(Stored entries)
# # # # #

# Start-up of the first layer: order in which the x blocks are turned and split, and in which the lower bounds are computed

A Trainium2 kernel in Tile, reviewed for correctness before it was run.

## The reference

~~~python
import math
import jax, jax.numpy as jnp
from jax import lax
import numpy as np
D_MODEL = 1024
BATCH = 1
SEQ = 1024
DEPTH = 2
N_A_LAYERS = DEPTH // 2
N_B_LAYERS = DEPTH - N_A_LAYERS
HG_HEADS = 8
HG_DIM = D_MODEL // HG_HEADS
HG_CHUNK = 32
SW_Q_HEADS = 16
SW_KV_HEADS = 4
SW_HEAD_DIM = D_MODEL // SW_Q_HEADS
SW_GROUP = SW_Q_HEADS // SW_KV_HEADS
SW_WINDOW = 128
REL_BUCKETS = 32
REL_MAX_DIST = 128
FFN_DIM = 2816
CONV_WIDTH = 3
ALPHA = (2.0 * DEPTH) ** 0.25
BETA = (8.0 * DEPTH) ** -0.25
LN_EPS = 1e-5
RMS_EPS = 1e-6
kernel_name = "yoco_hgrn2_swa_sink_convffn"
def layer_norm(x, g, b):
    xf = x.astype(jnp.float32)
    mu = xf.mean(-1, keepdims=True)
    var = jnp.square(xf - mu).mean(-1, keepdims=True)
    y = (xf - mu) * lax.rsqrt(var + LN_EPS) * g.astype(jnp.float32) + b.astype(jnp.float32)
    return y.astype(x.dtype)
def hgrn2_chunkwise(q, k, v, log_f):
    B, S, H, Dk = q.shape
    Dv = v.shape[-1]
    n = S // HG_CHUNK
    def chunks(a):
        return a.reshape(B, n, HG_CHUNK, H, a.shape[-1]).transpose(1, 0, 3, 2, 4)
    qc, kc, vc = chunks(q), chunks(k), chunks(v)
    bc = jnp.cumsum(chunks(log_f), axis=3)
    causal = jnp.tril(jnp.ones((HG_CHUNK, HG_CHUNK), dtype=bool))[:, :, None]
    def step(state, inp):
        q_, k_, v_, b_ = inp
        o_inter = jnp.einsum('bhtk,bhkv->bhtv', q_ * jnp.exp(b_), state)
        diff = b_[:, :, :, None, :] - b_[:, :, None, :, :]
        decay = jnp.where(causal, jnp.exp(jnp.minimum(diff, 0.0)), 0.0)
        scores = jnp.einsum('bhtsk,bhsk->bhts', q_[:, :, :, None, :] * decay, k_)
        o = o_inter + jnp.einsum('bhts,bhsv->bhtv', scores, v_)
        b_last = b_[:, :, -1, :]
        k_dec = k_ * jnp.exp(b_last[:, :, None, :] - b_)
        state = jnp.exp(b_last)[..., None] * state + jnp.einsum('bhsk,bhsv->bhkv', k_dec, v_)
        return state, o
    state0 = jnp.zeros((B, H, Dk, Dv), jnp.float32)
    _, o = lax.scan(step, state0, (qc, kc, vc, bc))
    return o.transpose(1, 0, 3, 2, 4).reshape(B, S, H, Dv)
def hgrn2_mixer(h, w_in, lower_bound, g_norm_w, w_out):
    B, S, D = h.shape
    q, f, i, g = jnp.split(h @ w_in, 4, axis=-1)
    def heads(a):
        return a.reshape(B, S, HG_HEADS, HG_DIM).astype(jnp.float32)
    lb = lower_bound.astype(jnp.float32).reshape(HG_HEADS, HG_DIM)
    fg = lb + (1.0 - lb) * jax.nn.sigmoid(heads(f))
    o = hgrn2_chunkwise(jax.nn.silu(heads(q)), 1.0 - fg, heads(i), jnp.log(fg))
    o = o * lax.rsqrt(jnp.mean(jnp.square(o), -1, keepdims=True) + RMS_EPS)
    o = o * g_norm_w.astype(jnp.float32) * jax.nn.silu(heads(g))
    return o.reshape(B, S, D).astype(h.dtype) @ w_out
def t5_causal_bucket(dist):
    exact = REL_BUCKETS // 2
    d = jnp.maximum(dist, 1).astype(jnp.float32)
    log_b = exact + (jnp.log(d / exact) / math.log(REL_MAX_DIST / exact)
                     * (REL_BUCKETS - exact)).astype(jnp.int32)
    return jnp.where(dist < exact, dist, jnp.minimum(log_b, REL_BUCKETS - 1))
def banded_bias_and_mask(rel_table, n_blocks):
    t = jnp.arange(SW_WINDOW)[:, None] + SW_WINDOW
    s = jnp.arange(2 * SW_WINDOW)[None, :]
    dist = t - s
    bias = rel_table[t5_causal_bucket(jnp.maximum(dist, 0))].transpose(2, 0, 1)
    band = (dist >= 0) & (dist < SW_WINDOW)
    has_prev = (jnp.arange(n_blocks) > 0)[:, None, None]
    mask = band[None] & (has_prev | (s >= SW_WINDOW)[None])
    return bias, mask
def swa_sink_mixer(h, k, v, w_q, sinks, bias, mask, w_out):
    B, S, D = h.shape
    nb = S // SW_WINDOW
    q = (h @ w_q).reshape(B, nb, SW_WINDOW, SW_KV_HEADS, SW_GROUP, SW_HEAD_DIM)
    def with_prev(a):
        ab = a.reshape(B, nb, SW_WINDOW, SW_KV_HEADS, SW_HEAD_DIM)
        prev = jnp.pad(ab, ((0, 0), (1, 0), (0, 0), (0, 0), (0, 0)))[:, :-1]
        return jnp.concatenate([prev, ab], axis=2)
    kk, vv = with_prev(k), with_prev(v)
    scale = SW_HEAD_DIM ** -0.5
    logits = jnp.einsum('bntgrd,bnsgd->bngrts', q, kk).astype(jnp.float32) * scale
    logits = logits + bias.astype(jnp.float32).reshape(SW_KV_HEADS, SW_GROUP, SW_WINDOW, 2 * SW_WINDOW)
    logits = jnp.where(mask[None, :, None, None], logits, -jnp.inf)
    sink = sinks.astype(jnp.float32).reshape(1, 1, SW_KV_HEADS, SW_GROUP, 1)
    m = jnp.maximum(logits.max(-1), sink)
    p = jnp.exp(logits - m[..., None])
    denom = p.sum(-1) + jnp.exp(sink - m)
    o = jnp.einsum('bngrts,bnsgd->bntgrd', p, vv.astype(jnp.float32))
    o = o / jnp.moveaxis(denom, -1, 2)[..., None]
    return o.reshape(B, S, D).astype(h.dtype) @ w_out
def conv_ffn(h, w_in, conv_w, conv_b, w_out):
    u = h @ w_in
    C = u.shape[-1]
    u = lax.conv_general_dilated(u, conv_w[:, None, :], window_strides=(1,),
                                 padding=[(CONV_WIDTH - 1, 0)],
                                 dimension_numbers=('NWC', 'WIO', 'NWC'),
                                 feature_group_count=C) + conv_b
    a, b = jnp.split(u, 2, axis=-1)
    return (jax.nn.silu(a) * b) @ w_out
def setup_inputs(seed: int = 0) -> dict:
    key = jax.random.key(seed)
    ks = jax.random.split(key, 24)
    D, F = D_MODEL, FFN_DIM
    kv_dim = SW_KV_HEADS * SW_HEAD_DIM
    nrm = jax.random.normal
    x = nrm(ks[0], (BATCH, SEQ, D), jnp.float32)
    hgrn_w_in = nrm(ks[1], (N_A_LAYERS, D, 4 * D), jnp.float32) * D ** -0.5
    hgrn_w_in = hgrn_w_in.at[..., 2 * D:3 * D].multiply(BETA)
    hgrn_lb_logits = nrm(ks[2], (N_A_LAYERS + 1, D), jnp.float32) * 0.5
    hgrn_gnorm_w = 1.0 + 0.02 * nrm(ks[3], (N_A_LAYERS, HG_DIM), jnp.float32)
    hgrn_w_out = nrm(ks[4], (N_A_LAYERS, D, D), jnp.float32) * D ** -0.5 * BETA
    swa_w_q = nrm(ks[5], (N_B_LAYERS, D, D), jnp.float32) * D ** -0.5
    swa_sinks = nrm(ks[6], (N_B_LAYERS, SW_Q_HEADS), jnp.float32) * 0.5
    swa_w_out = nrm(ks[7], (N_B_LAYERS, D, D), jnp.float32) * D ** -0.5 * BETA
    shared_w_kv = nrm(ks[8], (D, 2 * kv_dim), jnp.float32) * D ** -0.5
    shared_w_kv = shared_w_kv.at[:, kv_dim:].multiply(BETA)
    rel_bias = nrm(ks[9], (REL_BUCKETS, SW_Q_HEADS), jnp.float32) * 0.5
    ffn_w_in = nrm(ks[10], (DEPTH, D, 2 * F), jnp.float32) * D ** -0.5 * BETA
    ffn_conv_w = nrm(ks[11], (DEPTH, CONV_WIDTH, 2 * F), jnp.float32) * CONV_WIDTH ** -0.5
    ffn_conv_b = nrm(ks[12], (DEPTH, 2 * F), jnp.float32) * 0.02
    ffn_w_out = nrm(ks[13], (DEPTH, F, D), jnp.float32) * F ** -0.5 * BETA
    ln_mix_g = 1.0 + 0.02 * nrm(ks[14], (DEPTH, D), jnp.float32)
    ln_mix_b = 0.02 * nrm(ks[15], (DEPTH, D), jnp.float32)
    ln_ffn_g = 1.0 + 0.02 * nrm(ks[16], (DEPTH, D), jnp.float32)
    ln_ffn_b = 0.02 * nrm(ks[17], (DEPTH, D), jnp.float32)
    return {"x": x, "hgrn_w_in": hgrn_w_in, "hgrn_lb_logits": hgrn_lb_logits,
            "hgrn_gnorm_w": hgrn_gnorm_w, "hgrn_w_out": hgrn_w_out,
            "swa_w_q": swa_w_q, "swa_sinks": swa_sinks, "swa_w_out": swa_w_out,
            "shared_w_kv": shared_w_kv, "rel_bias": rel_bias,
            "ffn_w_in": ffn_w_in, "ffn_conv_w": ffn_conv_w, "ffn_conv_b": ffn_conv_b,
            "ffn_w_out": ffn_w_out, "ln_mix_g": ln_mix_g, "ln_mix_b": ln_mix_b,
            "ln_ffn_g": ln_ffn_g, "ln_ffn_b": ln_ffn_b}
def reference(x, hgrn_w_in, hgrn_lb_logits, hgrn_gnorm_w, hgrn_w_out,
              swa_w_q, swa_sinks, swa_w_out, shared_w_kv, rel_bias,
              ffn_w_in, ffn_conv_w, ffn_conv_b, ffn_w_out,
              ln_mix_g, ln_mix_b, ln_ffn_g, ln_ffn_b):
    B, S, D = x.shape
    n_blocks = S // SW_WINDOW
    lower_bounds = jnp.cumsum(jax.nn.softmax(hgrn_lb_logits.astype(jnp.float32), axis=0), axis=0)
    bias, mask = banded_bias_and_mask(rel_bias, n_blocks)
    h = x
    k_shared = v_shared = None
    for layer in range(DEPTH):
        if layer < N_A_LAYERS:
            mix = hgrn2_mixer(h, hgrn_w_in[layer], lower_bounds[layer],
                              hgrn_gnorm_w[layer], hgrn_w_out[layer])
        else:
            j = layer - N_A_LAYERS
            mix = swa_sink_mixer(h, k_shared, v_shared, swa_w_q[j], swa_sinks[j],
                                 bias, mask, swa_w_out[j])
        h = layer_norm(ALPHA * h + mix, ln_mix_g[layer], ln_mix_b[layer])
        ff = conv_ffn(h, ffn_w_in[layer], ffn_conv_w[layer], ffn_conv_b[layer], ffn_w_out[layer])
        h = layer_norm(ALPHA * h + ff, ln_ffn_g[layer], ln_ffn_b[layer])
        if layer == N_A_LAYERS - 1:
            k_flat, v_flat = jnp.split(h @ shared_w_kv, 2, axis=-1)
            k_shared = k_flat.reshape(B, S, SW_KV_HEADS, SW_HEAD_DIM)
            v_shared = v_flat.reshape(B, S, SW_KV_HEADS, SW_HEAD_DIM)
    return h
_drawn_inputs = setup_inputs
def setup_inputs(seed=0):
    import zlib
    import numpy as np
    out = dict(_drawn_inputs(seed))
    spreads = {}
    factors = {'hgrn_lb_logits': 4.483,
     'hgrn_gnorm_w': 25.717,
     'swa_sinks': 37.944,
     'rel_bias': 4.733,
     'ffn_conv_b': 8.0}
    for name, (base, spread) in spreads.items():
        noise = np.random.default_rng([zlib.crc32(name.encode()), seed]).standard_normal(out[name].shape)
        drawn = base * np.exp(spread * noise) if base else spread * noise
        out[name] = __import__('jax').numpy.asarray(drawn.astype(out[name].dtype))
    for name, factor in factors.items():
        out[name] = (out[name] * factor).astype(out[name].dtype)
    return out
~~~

# # # # #

YOUR ASSIGNMENT
Proceeding from the line containing "mask = band[None]" through the line containing "D, F = D_MODEL, FFN_DIM", transcribe the lines above exactly, both end lines included.

TASK SOLUTION
    mask = band[None] & (has_prev | (s >= SW_WINDOW)[None])
    return bias, mask
def swa_sink_mixer(h, k, v, w_q, sinks, bias, mask, w_out):
    B, S, D = h.shape
    nb = S // SW_WINDOW
    q = (h @ w_q).reshape(B, nb, SW_WINDOW, SW_KV_HEADS, SW_GROUP, SW_HEAD_DIM)
    def with_prev(a):
        ab = a.reshape(B, nb, SW_WINDOW, SW_KV_HEADS, SW_HEAD_DIM)
        prev = jnp.pad(ab, ((0, 0), (1, 0), (0, 0), (0, 0), (0, 0)))[:, :-1]
        return jnp.concatenate([prev, ab], axis=2)
    kk, vv = with_prev(k), with_prev(v)
    scale = SW_HEAD_DIM ** -0.5
    logits = jnp.einsum('bntgrd,bnsgd->bngrts', q, kk).astype(jnp.float32) * scale
    logits = logits + bias.astype(jnp.float32).reshape(SW_KV_HEADS, SW_GROUP, SW_WINDOW, 2 * SW_WINDOW)
    logits = jnp.where(mask[None, :, None, None], logits, -jnp.inf)
    sink = sinks.astype(jnp.float32).reshape(1, 1, SW_KV_HEADS, SW_GROUP, 1)
    m = jnp.maximum(logits.max(-1), sink)
    p = jnp.exp(logits - m[..., None])
    denom = p.sum(-1) + jnp.exp(sink - m)
    o = jnp.einsum('bngrts,bnsgd->bntgrd', p, vv.astype(jnp.float32))
    o = o / jnp.moveaxis(denom, -1, 2)[..., None]
    return o.reshape(B, S, D).astype(h.dtype) @ w_out
def conv_ffn(h, w_in, conv_w, conv_b, w_out):
    u = h @ w_in
    C = u.shape[-1]
    u = lax.conv_general_dilated(u, conv_w[:, None, :], window_strides=(1,),
                                 padding=[(CONV_WIDTH - 1, 0)],
                                 dimension_numbers=('NWC', 'WIO', 'NWC'),
                                 feature_group_count=C) + conv_b
    a, b = jnp.split(u, 2, axis=-1)
    return (jax.nn.silu(a) * b) @ w_out
def setup_inputs(seed: int = 0) -> dict:
    key = jax.random.key(seed)
    ks = jax.random.split(key, 24)
    D, F = D_MODEL, FFN_DIM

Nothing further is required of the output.